▶ **WORK TO COMPLETE**: Locate, in the data below, the line that contains "CF become flat." and the line that contains "3. Do the row"; reproduce exactly those two lines and every line between them, nothing more.
[[ DATA SHOWN, beginning ]]
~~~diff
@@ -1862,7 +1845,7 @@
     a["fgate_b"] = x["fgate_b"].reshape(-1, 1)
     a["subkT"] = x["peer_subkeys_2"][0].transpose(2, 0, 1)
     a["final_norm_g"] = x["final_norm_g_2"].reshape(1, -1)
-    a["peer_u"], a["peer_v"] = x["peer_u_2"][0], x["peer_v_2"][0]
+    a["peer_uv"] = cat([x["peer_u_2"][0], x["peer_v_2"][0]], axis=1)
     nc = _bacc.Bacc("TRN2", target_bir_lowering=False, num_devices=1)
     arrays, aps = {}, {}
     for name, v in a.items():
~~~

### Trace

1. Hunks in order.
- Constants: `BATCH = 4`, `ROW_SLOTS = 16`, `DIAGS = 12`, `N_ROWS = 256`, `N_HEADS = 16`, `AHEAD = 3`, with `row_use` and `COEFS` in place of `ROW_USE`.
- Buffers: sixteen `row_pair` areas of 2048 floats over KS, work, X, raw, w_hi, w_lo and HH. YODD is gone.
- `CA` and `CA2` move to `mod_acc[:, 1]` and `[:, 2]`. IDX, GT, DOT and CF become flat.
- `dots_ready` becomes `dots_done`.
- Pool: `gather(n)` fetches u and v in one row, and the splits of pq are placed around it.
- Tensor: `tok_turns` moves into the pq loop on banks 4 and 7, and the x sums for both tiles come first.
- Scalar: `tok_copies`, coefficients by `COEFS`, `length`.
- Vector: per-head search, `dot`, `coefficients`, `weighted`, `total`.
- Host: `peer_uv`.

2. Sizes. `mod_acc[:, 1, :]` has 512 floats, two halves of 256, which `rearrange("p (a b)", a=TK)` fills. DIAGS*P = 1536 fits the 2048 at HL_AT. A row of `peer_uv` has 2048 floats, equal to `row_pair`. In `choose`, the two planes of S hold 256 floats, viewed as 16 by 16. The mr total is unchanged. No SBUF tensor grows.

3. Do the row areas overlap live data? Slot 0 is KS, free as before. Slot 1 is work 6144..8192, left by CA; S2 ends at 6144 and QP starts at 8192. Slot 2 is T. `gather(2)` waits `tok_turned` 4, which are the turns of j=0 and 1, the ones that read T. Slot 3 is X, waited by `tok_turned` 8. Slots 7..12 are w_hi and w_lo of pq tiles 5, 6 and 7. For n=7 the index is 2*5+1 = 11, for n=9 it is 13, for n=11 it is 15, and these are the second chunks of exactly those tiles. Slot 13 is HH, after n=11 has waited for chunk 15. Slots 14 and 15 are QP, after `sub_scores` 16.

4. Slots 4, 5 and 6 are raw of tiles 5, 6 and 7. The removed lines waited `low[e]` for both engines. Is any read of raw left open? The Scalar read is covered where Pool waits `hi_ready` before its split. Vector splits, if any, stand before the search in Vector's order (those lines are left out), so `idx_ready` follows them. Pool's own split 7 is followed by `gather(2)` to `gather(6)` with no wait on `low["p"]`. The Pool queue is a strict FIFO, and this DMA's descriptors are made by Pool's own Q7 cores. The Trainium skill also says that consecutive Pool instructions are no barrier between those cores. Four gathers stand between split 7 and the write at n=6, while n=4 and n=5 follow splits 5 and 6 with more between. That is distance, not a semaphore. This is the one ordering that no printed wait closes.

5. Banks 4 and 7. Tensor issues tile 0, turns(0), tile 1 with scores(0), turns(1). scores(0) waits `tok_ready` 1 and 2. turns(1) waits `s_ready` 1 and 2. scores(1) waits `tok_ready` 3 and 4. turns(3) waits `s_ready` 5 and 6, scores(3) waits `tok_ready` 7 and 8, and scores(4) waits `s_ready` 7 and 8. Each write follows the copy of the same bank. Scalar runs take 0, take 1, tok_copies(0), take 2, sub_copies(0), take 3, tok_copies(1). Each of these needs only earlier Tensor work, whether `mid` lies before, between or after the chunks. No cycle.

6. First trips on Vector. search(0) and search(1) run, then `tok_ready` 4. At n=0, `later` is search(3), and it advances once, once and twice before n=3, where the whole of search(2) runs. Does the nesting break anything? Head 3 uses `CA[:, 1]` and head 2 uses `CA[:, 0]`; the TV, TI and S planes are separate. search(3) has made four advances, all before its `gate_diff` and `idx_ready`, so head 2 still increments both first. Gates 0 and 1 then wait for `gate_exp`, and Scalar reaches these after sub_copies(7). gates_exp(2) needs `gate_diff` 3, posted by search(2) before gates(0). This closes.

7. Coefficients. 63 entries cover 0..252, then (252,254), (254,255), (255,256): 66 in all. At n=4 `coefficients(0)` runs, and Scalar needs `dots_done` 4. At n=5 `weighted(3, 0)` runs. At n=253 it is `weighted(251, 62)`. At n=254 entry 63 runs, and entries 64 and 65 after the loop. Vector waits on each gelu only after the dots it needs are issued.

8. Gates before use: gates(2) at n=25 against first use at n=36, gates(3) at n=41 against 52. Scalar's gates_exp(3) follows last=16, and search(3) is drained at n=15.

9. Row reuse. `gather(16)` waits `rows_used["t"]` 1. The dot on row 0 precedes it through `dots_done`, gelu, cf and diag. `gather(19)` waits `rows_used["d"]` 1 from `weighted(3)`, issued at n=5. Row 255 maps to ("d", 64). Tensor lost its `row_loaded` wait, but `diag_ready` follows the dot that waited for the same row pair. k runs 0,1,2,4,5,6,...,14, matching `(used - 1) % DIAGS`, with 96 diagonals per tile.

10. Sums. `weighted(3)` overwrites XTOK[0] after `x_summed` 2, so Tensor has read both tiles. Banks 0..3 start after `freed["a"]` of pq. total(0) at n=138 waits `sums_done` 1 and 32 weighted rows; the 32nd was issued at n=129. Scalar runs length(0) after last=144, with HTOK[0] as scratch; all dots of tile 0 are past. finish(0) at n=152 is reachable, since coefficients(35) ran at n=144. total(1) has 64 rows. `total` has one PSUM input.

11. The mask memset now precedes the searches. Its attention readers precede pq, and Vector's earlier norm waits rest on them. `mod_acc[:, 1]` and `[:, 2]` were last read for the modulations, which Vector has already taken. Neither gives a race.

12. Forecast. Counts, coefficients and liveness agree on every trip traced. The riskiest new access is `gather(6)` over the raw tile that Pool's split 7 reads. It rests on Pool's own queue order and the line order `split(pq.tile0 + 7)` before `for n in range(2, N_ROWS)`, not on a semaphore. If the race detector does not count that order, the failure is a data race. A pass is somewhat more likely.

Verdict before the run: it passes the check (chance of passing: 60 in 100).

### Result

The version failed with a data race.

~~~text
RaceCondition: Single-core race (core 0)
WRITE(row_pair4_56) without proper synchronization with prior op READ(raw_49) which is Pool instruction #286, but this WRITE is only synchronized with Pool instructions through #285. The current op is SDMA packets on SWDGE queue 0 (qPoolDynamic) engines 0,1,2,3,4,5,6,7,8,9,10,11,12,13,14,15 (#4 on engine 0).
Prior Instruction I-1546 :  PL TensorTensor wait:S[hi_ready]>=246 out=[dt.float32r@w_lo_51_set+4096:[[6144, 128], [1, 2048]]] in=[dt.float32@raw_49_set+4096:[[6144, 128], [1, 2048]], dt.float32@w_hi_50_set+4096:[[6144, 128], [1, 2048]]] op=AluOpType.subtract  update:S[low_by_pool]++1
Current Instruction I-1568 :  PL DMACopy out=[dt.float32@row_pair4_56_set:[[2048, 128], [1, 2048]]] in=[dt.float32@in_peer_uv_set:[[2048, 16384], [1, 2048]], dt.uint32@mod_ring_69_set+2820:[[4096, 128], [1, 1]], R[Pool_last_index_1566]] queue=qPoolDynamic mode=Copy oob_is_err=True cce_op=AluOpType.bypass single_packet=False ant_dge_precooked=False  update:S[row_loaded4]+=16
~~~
[[ DATA SHOWN, end ]]
▶ **THE ANSWER**:
- `CA` and `CA2` move to `mod_acc[:, 1]` and `[:, 2]`. IDX, GT, DOT and CF become flat.
- `dots_ready` becomes `dots_done`.
- Pool: `gather(n)` fetches u and v in one row, and the splits of pq are placed around it.
- Tensor: `tok_turns` moves into the pq loop on banks 4 and 7, and the x sums for both tiles come first.
- Scalar: `tok_copies`, coefficients by `COEFS`, `length`.
- Vector: per-head search, `dot`, `coefficients`, `weighted`, `total`.
- Host: `peer_uv`.

2. Sizes. `mod_acc[:, 1, :]` has 512 floats, two halves of 256, which `rearrange("p (a b)", a=TK)` fills. DIAGS*P = 1536 fits the 2048 at HL_AT. A row of `peer_uv` has 2048 floats, equal to `row_pair`. In `choose`, the two planes of S hold 256 floats, viewed as 16 by 16. The mr total is unchanged. No SBUF tensor grows.

3. Do the row areas overlap live data? Slot 0 is KS, free as before. Slot 1 is work 6144..8192, left by CA; S2 ends at 6144 and QP starts at 8192. Slot 2 is T. `gather(2)` waits `tok_turned` 4, which are the turns of j=0 and 1, the ones that read T. Slot 3 is X, waited by `tok_turned` 8. Slots 7..12 are w_hi and w_lo of pq tiles 5, 6 and 7. For n=7 the index is 2*5+1 = 11, for n=9 it is 13, for n=11 it is 15, and these are the second chunks of exactly those tiles. Slot 13 is HH, after n=11 has waited for chunk 15. Slots 14 and 15 are QP, after `sub_scores` 16.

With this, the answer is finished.